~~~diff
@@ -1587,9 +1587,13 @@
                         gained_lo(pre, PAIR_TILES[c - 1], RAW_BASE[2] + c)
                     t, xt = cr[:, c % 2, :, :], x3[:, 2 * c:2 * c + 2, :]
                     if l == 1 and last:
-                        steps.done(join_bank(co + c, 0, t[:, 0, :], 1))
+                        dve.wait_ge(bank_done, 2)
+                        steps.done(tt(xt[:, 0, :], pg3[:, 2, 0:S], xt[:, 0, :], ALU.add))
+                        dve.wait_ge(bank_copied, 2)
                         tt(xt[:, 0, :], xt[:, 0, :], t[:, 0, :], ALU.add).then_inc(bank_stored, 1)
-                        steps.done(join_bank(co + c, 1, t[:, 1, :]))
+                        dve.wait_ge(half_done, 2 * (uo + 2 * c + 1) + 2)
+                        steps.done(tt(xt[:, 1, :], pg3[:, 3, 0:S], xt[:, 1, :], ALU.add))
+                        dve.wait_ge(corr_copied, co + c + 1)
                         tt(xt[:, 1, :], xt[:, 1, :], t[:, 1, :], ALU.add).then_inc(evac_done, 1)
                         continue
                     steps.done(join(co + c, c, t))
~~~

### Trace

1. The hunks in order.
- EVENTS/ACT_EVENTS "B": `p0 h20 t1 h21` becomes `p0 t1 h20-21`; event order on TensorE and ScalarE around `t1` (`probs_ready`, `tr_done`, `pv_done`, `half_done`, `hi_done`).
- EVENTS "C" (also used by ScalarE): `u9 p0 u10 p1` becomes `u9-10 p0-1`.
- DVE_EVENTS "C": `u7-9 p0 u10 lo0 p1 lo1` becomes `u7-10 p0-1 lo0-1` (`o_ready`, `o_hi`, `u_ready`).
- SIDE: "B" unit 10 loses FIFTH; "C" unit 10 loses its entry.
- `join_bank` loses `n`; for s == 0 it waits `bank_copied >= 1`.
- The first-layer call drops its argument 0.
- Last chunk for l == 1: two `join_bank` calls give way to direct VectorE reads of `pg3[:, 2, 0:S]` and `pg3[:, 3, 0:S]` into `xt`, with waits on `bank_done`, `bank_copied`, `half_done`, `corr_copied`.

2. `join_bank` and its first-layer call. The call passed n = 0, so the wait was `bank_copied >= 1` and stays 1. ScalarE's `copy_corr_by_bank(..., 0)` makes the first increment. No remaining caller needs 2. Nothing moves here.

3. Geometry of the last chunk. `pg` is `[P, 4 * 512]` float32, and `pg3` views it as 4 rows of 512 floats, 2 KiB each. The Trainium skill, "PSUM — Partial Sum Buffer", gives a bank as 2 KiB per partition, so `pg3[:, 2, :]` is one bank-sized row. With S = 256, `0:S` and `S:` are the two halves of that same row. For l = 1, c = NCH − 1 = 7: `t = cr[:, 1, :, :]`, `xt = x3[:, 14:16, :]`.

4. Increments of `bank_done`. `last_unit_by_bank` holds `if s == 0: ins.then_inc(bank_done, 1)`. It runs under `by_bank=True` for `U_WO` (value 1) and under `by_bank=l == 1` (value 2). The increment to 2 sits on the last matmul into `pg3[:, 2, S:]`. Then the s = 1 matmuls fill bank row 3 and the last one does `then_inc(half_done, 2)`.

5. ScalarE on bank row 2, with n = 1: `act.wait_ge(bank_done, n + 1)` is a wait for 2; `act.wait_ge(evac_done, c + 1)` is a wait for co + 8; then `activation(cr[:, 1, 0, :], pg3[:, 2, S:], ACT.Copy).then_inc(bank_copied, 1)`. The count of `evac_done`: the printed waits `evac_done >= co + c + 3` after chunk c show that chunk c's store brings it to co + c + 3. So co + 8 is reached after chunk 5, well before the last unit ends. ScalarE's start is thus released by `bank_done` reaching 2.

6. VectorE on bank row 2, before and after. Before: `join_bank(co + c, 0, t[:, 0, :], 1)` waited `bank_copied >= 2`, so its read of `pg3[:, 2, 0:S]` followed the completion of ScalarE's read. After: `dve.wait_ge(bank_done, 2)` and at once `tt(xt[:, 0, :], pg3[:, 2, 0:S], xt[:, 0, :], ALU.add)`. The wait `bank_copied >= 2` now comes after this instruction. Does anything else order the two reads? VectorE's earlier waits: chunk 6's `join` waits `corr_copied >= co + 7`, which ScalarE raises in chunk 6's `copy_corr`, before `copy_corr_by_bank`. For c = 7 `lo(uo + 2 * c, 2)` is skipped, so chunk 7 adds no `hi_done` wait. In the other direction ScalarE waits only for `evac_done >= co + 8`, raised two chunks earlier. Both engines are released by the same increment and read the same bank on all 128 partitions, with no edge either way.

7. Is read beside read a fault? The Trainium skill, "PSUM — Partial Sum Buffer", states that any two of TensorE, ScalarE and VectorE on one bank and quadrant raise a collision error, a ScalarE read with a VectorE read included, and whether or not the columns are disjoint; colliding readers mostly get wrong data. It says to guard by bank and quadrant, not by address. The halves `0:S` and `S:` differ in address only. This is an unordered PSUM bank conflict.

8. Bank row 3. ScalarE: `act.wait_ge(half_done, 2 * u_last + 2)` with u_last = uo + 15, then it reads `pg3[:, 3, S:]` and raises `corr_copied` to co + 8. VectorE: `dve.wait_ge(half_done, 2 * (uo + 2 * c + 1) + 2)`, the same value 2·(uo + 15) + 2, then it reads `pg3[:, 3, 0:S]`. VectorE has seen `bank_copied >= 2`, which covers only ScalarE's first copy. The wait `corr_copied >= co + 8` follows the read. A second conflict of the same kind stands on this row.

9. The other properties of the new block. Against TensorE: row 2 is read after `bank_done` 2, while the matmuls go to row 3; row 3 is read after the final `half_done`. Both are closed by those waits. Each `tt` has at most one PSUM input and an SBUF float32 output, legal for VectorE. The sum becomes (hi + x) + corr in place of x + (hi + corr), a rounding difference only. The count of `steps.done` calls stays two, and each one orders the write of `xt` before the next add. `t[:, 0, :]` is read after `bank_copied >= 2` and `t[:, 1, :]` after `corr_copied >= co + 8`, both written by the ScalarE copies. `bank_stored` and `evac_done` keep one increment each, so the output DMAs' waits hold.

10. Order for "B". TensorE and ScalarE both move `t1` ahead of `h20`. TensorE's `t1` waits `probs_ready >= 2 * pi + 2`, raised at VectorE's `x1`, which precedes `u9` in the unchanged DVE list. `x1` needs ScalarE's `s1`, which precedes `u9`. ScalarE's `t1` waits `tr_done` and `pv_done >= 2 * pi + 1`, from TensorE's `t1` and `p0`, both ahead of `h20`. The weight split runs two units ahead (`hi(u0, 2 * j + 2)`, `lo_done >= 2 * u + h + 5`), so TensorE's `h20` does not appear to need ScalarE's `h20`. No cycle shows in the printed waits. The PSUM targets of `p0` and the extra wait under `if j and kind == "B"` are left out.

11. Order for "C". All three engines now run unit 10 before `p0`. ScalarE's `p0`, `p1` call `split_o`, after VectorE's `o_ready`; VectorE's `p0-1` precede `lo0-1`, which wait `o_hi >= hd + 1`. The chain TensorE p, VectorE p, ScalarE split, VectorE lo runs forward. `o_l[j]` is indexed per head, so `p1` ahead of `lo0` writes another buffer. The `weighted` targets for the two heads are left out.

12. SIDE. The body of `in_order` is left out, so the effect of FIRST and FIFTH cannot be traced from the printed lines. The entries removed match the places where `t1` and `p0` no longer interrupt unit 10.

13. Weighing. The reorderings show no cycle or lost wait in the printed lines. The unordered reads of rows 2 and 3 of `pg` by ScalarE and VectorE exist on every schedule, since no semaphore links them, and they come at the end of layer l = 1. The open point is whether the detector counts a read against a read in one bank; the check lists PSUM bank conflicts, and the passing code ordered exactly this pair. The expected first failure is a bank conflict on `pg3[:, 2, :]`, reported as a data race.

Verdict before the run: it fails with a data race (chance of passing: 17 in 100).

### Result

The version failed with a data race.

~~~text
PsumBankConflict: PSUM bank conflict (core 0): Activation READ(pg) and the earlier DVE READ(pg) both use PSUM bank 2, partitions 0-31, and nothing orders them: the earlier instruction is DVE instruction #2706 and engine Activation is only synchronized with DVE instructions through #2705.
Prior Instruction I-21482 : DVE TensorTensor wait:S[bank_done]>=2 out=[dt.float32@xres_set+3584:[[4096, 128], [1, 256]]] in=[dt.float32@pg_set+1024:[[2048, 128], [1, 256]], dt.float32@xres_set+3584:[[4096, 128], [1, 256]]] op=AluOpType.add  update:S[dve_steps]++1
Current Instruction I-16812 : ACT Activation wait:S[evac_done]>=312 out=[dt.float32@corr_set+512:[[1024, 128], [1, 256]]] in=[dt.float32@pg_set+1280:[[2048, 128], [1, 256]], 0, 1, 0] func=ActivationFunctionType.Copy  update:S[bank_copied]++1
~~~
_____
_Exercise prompt_
Taking the records from the top, repeat each line exactly until you have repeated the line that contains "loses its entry.".

_Exercise result_
~~~diff
@@ -1587,9 +1587,13 @@
                         gained_lo(pre, PAIR_TILES[c - 1], RAW_BASE[2] + c)
                     t, xt = cr[:, c % 2, :, :], x3[:, 2 * c:2 * c + 2, :]
                     if l == 1 and last:
-                        steps.done(join_bank(co + c, 0, t[:, 0, :], 1))
+                        dve.wait_ge(bank_done, 2)
+                        steps.done(tt(xt[:, 0, :], pg3[:, 2, 0:S], xt[:, 0, :], ALU.add))
+                        dve.wait_ge(bank_copied, 2)
                         tt(xt[:, 0, :], xt[:, 0, :], t[:, 0, :], ALU.add).then_inc(bank_stored, 1)
-                        steps.done(join_bank(co + c, 1, t[:, 1, :]))
+                        dve.wait_ge(half_done, 2 * (uo + 2 * c + 1) + 2)
+                        steps.done(tt(xt[:, 1, :], pg3[:, 3, 0:S], xt[:, 1, :], ALU.add))
+                        dve.wait_ge(corr_copied, co + c + 1)
                         tt(xt[:, 1, :], xt[:, 1, :], t[:, 1, :], ALU.add).then_inc(evac_done, 1)
                         continue
                     steps.done(join(co + c, c, t))
~~~

### Trace

1. The hunks in order.
- EVENTS/ACT_EVENTS "B": `p0 h20 t1 h21` becomes `p0 t1 h20-21`; event order on TensorE and ScalarE around `t1` (`probs_ready`, `tr_done`, `pv_done`, `half_done`, `hi_done`).
- EVENTS "C" (also used by ScalarE): `u9 p0 u10 p1` becomes `u9-10 p0-1`.
- DVE_EVENTS "C": `u7-9 p0 u10 lo0 p1 lo1` becomes `u7-10 p0-1 lo0-1` (`o_ready`, `o_hi`, `u_ready`).
- SIDE: "B" unit 10 loses FIFTH; "C" unit 10 loses its entry.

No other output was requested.